— Exercise directions —
For this exercise, copy each line of the records that contains the word "settle".

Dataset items
-*-*-
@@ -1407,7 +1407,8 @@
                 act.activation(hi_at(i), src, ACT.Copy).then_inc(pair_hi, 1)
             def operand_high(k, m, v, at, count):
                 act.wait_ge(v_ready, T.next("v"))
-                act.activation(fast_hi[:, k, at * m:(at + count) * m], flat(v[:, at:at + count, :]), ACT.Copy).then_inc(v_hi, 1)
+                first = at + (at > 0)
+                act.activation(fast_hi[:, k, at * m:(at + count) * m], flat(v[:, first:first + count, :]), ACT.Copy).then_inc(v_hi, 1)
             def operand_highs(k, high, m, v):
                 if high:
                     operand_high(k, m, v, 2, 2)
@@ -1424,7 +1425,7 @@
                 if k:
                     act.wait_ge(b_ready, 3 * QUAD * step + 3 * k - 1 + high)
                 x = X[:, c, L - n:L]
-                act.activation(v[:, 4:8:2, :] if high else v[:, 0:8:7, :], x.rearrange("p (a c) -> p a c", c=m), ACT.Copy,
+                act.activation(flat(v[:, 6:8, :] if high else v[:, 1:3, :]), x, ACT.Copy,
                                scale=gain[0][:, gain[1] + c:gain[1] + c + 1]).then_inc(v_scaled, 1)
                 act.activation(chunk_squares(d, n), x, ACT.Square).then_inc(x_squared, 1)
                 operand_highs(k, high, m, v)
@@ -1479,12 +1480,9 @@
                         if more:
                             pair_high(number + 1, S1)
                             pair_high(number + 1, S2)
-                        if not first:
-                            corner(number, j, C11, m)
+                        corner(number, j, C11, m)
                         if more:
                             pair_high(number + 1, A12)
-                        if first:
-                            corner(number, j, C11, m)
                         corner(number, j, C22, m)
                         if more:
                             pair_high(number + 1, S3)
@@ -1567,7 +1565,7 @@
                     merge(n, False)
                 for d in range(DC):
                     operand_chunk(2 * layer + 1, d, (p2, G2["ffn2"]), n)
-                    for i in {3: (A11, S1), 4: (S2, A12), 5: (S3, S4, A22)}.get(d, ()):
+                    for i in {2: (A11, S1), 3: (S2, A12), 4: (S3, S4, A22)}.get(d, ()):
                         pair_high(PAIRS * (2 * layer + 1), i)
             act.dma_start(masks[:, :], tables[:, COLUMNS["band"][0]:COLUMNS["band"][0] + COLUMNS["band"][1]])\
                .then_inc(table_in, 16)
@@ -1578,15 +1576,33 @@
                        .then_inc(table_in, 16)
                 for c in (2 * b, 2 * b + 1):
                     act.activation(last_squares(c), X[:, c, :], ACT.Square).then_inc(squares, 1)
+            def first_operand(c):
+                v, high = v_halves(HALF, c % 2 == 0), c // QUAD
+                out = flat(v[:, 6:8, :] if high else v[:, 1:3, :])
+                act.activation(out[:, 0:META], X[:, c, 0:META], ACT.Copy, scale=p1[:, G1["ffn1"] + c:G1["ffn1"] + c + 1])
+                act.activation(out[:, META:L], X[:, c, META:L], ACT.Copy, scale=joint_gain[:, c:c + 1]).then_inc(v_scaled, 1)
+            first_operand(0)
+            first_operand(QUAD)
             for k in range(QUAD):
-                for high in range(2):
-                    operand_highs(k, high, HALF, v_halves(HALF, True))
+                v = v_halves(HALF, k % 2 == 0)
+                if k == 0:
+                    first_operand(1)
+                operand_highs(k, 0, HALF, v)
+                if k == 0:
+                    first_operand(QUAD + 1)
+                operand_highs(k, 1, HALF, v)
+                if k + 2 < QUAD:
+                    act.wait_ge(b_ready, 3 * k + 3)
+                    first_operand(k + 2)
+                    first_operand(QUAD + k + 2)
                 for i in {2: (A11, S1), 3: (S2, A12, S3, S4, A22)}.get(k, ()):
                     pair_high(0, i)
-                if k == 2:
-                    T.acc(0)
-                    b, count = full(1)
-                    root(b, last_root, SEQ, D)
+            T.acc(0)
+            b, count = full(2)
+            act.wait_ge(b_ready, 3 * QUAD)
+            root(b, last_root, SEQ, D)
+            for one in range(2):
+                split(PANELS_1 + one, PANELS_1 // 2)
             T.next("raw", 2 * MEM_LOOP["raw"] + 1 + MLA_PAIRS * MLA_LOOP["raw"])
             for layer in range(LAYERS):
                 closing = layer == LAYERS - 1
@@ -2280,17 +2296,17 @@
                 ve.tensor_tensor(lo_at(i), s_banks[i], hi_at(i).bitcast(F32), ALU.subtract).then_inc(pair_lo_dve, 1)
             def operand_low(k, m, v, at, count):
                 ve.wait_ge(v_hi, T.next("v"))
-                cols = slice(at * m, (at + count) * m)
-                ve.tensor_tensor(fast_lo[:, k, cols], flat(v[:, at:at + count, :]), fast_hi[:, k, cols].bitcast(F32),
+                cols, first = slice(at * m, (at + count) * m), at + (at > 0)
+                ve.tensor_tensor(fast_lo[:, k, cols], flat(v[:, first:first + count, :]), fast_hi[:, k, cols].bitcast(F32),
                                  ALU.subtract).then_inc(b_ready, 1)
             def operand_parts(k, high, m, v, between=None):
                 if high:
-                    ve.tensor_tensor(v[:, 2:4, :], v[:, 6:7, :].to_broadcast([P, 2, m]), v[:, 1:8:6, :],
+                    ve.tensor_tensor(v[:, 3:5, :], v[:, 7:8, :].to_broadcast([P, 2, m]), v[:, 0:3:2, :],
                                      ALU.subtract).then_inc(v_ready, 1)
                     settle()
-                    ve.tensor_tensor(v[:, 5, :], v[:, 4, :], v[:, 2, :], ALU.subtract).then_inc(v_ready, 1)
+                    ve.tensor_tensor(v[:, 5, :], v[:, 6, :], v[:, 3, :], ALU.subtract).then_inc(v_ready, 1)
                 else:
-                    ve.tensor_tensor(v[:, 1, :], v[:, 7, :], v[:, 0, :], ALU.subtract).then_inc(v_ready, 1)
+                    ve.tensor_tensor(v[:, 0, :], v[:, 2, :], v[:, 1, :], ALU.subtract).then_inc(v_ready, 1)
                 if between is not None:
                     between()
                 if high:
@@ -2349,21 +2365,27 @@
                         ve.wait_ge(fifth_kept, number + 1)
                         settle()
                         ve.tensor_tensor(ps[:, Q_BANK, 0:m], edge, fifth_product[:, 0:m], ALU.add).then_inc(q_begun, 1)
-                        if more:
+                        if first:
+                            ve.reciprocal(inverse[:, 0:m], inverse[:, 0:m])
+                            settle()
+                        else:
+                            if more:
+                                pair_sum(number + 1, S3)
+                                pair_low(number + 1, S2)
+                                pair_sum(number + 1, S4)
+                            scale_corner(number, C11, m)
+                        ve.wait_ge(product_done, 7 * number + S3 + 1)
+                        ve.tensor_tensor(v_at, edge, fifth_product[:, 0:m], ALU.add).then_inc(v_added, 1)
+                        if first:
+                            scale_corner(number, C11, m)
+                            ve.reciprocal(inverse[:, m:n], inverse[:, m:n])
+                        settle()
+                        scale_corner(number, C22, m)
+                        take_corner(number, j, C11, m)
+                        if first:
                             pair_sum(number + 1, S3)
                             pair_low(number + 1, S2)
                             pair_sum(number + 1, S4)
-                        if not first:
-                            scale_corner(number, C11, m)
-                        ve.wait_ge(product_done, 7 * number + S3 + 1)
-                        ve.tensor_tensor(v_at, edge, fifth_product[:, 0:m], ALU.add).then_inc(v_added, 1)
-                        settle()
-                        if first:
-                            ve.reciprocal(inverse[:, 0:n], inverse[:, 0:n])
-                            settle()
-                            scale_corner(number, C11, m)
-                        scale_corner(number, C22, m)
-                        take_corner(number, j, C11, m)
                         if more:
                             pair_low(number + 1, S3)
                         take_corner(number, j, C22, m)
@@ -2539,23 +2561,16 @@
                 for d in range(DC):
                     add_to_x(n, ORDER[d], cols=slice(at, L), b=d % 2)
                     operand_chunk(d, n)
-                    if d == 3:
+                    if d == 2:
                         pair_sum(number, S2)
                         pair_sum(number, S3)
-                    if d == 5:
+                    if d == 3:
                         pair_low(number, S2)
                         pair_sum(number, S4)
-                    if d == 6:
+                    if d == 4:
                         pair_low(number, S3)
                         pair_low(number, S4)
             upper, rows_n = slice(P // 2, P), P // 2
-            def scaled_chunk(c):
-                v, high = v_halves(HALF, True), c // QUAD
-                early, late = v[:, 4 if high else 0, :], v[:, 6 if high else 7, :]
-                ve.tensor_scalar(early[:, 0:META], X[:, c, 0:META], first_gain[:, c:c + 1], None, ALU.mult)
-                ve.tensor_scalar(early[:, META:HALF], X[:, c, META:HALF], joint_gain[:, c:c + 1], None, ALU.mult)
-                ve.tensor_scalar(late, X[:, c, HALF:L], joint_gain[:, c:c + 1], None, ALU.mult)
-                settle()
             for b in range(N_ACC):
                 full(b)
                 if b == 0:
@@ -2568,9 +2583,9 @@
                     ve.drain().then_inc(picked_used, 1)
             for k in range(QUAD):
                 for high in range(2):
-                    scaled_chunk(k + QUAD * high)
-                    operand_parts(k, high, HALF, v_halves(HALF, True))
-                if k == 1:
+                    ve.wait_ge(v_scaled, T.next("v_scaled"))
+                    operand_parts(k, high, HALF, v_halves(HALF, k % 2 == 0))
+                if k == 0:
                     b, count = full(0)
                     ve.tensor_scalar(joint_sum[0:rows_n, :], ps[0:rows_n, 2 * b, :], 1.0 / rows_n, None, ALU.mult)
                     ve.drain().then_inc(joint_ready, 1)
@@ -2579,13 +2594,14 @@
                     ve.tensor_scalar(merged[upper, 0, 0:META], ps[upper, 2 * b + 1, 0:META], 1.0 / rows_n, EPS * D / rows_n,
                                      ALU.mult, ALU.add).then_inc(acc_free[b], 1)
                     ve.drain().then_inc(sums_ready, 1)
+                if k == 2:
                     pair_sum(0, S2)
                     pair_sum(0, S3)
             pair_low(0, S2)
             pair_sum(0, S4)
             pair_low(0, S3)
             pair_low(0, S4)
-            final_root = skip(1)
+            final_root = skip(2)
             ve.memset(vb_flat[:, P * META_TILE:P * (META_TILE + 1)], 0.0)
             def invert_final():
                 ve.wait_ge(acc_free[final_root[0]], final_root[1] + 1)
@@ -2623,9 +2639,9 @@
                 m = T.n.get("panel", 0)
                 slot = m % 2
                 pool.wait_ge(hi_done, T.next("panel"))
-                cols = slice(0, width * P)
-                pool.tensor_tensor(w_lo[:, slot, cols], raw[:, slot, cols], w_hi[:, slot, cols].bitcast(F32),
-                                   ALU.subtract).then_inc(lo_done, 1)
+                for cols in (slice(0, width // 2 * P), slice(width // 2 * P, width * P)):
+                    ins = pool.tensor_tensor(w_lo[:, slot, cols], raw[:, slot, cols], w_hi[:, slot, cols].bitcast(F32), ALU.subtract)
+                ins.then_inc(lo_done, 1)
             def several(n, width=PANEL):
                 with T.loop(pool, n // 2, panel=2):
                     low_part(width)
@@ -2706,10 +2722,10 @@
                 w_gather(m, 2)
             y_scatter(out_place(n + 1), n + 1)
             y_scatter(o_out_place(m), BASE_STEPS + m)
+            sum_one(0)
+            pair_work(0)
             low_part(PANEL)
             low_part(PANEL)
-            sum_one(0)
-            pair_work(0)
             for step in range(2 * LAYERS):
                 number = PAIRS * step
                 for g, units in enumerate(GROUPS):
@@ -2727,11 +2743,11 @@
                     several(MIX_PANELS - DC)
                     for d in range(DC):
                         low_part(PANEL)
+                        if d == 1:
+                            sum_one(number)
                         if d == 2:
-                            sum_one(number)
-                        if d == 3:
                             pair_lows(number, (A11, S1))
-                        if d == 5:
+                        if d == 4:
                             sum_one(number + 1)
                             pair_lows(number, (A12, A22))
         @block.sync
-*-*-
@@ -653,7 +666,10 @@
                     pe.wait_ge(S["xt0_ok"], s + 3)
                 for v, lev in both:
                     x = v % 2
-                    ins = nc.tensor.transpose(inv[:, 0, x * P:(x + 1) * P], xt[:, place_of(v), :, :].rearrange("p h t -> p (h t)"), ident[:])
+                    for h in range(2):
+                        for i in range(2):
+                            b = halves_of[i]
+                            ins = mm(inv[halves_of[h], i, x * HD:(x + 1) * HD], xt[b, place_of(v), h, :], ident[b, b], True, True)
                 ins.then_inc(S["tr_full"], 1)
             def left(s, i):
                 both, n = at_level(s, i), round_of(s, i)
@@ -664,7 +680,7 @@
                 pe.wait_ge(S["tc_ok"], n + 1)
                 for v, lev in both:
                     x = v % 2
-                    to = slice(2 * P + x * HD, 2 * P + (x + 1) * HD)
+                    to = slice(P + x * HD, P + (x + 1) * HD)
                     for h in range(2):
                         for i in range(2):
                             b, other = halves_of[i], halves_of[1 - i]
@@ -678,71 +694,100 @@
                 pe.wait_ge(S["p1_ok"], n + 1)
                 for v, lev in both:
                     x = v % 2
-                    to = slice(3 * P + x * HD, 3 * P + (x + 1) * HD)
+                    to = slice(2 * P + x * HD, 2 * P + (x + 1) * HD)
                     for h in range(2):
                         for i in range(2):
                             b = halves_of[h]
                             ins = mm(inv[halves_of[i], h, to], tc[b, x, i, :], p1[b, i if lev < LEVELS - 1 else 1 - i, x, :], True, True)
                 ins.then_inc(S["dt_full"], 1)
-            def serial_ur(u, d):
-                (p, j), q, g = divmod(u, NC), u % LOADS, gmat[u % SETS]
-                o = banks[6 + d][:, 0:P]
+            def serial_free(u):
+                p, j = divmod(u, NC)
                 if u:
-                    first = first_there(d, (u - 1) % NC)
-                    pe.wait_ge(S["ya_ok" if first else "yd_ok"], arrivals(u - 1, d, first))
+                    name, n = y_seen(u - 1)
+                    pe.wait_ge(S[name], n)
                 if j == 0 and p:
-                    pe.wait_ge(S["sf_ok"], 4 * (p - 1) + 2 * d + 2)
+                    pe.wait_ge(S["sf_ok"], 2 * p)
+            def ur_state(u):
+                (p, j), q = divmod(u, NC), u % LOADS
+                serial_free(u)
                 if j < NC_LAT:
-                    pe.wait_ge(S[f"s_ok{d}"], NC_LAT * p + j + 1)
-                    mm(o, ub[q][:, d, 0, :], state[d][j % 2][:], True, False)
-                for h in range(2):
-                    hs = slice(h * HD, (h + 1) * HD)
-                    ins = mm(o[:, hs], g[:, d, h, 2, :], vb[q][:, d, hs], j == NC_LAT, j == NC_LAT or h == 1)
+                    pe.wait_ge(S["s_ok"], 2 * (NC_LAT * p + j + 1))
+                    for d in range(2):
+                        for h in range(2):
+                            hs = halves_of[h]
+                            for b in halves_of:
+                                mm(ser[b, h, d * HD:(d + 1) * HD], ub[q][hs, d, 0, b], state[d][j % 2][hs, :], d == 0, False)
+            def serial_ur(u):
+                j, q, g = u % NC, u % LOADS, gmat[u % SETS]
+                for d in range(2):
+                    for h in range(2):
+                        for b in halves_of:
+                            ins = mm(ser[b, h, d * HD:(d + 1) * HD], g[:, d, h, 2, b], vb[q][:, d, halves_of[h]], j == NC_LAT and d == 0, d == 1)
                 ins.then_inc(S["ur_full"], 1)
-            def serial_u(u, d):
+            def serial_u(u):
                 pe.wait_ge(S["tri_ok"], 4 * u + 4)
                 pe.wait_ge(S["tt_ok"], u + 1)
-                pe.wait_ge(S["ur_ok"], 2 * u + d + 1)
-*-*-
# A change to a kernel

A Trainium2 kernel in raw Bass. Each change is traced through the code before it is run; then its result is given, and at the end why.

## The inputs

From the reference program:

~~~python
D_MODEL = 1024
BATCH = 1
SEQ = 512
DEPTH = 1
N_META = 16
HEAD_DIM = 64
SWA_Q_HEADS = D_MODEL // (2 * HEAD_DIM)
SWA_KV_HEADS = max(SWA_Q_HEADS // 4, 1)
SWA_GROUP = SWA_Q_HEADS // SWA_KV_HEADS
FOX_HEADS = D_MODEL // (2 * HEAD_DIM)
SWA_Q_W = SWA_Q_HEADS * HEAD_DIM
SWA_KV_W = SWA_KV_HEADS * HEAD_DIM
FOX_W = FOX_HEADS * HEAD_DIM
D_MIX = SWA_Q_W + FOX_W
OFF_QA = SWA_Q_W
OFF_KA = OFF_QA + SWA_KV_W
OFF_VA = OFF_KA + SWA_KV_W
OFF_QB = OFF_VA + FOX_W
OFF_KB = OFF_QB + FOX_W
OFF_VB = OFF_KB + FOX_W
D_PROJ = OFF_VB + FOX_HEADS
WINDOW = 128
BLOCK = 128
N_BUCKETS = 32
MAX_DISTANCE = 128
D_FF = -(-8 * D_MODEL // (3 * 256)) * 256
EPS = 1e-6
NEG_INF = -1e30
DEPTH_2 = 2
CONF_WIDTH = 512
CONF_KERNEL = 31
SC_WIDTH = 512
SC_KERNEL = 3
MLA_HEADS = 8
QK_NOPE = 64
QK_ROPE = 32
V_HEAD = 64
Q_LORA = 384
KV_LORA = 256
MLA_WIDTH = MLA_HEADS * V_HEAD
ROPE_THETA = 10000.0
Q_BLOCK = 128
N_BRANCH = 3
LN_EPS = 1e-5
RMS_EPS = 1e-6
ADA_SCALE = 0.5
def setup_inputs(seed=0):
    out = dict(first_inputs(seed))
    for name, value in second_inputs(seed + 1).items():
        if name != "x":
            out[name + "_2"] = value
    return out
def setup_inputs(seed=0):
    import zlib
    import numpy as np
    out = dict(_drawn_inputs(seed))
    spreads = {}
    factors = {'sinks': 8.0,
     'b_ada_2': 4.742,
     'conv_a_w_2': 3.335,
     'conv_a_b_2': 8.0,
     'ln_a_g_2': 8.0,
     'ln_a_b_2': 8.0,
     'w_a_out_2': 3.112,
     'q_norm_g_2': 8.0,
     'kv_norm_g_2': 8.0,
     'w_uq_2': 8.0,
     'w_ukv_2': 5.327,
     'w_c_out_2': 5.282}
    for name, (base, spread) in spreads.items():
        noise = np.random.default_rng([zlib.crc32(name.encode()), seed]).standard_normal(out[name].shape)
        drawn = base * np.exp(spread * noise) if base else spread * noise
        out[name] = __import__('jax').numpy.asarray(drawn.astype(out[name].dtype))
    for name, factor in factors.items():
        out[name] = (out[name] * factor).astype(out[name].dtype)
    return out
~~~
-*-*-
— Solution —
                     settle()
                         settle()
+                            settle()
+                        settle()
-                        settle()
-                            settle()
-                settle()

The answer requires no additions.